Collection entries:

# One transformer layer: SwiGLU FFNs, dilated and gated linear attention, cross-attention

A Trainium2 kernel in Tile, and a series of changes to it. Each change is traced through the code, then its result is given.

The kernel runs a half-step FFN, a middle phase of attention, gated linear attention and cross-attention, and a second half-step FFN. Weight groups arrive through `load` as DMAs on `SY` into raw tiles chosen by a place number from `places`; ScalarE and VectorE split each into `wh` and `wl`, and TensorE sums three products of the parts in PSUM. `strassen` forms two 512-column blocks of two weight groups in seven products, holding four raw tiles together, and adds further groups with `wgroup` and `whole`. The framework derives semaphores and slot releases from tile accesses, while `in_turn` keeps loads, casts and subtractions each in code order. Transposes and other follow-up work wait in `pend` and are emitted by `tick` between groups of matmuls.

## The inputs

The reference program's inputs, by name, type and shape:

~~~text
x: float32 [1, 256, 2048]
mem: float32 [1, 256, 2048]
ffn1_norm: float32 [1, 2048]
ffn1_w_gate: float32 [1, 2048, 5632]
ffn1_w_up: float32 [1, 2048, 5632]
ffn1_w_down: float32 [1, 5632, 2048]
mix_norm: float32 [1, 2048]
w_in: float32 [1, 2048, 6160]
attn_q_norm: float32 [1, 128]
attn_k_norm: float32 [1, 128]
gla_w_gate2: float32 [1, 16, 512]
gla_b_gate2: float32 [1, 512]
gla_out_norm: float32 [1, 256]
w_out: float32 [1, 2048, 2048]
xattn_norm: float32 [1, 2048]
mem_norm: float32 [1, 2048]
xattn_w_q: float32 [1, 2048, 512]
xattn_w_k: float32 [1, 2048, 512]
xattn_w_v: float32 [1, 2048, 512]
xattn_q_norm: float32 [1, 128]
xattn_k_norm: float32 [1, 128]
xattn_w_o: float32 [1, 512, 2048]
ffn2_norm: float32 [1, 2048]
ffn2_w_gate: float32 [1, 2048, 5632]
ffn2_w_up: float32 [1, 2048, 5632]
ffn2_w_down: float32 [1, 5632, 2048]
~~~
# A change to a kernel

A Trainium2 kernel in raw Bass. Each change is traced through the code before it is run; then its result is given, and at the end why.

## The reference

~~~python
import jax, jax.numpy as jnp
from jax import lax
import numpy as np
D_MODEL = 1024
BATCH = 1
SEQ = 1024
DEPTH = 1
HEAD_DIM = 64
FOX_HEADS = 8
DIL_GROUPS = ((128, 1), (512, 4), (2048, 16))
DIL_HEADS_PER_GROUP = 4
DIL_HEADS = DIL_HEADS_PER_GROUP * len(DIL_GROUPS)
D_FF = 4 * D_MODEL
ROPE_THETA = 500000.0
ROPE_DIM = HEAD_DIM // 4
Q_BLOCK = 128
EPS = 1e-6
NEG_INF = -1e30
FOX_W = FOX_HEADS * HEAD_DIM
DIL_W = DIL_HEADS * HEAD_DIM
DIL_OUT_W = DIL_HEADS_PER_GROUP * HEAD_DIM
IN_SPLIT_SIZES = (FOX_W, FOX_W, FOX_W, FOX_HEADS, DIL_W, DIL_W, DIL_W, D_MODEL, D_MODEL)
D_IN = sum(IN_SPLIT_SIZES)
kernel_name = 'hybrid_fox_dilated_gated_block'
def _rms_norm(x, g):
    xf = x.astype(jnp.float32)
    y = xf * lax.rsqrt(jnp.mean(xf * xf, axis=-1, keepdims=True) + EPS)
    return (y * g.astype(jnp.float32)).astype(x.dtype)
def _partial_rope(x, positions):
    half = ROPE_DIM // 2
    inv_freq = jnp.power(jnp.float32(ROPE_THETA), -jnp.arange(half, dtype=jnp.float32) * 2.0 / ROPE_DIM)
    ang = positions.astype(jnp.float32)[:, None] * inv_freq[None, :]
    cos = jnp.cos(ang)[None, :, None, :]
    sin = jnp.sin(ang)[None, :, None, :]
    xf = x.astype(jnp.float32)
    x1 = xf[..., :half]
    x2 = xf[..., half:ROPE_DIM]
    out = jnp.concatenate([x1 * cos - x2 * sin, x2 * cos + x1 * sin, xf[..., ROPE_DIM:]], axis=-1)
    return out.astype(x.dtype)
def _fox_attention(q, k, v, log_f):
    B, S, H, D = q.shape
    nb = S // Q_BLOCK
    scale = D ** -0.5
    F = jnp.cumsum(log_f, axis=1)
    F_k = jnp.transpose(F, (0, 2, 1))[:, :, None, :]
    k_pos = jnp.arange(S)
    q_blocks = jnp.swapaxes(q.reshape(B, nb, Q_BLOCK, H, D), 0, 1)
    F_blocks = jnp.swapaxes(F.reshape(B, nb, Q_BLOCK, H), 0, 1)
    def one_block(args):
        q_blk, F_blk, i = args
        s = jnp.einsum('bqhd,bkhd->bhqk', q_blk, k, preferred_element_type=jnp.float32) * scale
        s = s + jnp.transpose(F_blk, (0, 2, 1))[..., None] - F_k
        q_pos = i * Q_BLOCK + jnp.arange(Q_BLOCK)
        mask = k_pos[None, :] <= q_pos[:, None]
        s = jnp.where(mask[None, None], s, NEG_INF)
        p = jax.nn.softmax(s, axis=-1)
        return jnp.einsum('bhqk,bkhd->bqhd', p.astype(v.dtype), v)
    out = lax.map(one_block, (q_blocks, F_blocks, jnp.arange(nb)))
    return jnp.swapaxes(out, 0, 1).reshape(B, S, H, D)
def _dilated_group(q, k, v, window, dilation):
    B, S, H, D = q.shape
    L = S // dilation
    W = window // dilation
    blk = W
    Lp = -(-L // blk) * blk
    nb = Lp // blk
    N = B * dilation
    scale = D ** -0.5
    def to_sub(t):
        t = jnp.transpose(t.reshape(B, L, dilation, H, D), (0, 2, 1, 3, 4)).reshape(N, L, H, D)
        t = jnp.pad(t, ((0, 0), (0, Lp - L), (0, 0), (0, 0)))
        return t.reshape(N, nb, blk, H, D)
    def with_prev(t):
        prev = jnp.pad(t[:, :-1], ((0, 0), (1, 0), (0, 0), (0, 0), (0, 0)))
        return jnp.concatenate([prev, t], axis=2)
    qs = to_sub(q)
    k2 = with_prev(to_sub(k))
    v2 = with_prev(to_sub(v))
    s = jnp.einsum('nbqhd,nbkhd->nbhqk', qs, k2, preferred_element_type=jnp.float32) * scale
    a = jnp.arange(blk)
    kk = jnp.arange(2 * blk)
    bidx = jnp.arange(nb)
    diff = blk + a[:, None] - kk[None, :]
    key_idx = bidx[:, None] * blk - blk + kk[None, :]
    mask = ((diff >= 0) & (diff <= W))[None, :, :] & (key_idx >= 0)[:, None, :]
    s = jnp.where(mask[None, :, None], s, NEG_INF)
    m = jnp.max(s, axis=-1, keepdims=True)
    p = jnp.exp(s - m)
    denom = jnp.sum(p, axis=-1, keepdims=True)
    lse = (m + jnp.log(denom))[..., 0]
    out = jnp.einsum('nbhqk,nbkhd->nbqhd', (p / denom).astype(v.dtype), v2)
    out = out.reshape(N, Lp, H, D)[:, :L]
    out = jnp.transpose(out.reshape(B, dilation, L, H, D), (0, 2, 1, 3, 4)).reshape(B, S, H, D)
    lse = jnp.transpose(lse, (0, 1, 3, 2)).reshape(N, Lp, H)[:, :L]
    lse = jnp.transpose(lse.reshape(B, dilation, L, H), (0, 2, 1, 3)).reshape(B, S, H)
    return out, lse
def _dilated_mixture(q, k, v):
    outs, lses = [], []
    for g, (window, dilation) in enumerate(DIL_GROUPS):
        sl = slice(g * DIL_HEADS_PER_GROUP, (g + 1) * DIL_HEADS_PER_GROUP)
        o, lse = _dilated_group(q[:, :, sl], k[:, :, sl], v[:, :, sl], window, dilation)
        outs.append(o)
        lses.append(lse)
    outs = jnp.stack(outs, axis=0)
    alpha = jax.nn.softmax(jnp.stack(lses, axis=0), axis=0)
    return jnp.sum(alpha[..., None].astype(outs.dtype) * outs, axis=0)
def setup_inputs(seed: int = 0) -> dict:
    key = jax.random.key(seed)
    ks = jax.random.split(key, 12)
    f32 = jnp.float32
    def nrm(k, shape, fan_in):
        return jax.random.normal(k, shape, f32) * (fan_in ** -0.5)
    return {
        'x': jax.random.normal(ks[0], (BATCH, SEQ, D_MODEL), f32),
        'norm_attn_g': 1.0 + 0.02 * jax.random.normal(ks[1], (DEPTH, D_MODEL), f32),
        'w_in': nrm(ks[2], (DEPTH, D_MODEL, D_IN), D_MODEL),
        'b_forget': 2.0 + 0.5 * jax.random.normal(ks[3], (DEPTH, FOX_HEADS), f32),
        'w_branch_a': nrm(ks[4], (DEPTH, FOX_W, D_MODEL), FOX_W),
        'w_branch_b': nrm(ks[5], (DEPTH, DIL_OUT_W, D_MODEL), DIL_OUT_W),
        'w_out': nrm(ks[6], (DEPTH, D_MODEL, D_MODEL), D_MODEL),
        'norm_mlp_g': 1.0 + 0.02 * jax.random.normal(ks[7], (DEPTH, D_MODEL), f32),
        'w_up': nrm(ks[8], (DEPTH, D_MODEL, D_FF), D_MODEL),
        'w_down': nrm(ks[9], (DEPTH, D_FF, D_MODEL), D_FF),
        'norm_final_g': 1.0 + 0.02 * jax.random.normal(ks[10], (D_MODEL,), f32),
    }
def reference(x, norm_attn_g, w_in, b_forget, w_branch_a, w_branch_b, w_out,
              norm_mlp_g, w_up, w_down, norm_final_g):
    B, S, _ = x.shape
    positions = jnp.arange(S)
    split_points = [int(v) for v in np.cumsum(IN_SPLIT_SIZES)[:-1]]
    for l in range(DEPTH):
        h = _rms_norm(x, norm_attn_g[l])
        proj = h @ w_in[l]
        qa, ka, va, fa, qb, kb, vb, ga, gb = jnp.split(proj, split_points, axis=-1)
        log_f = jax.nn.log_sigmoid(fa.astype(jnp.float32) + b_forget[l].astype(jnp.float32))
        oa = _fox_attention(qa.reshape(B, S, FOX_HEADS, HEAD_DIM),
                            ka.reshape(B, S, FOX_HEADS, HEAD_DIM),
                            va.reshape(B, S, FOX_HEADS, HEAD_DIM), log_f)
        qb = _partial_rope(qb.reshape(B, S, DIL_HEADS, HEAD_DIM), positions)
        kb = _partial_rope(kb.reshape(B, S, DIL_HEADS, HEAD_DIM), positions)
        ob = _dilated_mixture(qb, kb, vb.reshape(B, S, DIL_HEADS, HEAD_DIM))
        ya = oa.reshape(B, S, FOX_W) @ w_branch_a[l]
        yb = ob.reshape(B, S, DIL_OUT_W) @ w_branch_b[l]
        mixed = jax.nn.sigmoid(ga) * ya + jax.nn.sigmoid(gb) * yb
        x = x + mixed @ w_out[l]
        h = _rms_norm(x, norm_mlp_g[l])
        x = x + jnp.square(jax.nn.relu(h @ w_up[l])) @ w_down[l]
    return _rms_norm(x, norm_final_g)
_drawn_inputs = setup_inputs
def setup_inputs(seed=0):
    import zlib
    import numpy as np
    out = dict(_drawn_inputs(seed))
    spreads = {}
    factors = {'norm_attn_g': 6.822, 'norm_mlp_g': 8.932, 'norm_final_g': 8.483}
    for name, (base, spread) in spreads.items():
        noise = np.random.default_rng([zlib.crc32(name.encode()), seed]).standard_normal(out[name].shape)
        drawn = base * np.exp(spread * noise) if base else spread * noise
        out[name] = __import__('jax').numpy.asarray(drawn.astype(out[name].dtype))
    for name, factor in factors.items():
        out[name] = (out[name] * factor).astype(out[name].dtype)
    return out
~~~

What to work on: Could you return exactly the stretch of the data above that starts at the line with "## The inputs" and ends at the line with "DIL_W, D_MODEL, D_MODEL)", both lines included?

Solution to this exercise:
## The inputs

The reference program's inputs, by name, type and shape:

~~~text
x: float32 [1, 256, 2048]
mem: float32 [1, 256, 2048]
ffn1_norm: float32 [1, 2048]
ffn1_w_gate: float32 [1, 2048, 5632]
ffn1_w_up: float32 [1, 2048, 5632]
ffn1_w_down: float32 [1, 5632, 2048]
mix_norm: float32 [1, 2048]
w_in: float32 [1, 2048, 6160]
attn_q_norm: float32 [1, 128]
attn_k_norm: float32 [1, 128]
gla_w_gate2: float32 [1, 16, 512]
gla_b_gate2: float32 [1, 512]
gla_out_norm: float32 [1, 256]
w_out: float32 [1, 2048, 2048]
xattn_norm: float32 [1, 2048]
mem_norm: float32 [1, 2048]
xattn_w_q: float32 [1, 2048, 512]
xattn_w_k: float32 [1, 2048, 512]
xattn_w_v: float32 [1, 2048, 512]
xattn_q_norm: float32 [1, 128]
xattn_k_norm: float32 [1, 128]
xattn_w_o: float32 [1, 512, 2048]
ffn2_norm: float32 [1, 2048]
ffn2_w_gate: float32 [1, 2048, 5632]
ffn2_w_up: float32 [1, 2048, 5632]
ffn2_w_down: float32 [1, 5632, 2048]
~~~
# A change to a kernel

A Trainium2 kernel in raw Bass. Each change is traced through the code before it is run; then its result is given, and at the end why.

## The reference

~~~python
import jax, jax.numpy as jnp
from jax import lax
import numpy as np
D_MODEL = 1024
BATCH = 1
SEQ = 1024
DEPTH = 1
HEAD_DIM = 64
FOX_HEADS = 8
DIL_GROUPS = ((128, 1), (512, 4), (2048, 16))
DIL_HEADS_PER_GROUP = 4
DIL_HEADS = DIL_HEADS_PER_GROUP * len(DIL_GROUPS)
D_FF = 4 * D_MODEL
ROPE_THETA = 500000.0
ROPE_DIM = HEAD_DIM // 4
Q_BLOCK = 128
EPS = 1e-6
NEG_INF = -1e30
FOX_W = FOX_HEADS * HEAD_DIM
DIL_W = DIL_HEADS * HEAD_DIM
DIL_OUT_W = DIL_HEADS_PER_GROUP * HEAD_DIM
IN_SPLIT_SIZES = (FOX_W, FOX_W, FOX_W, FOX_HEADS, DIL_W, DIL_W, DIL_W, D_MODEL, D_MODEL)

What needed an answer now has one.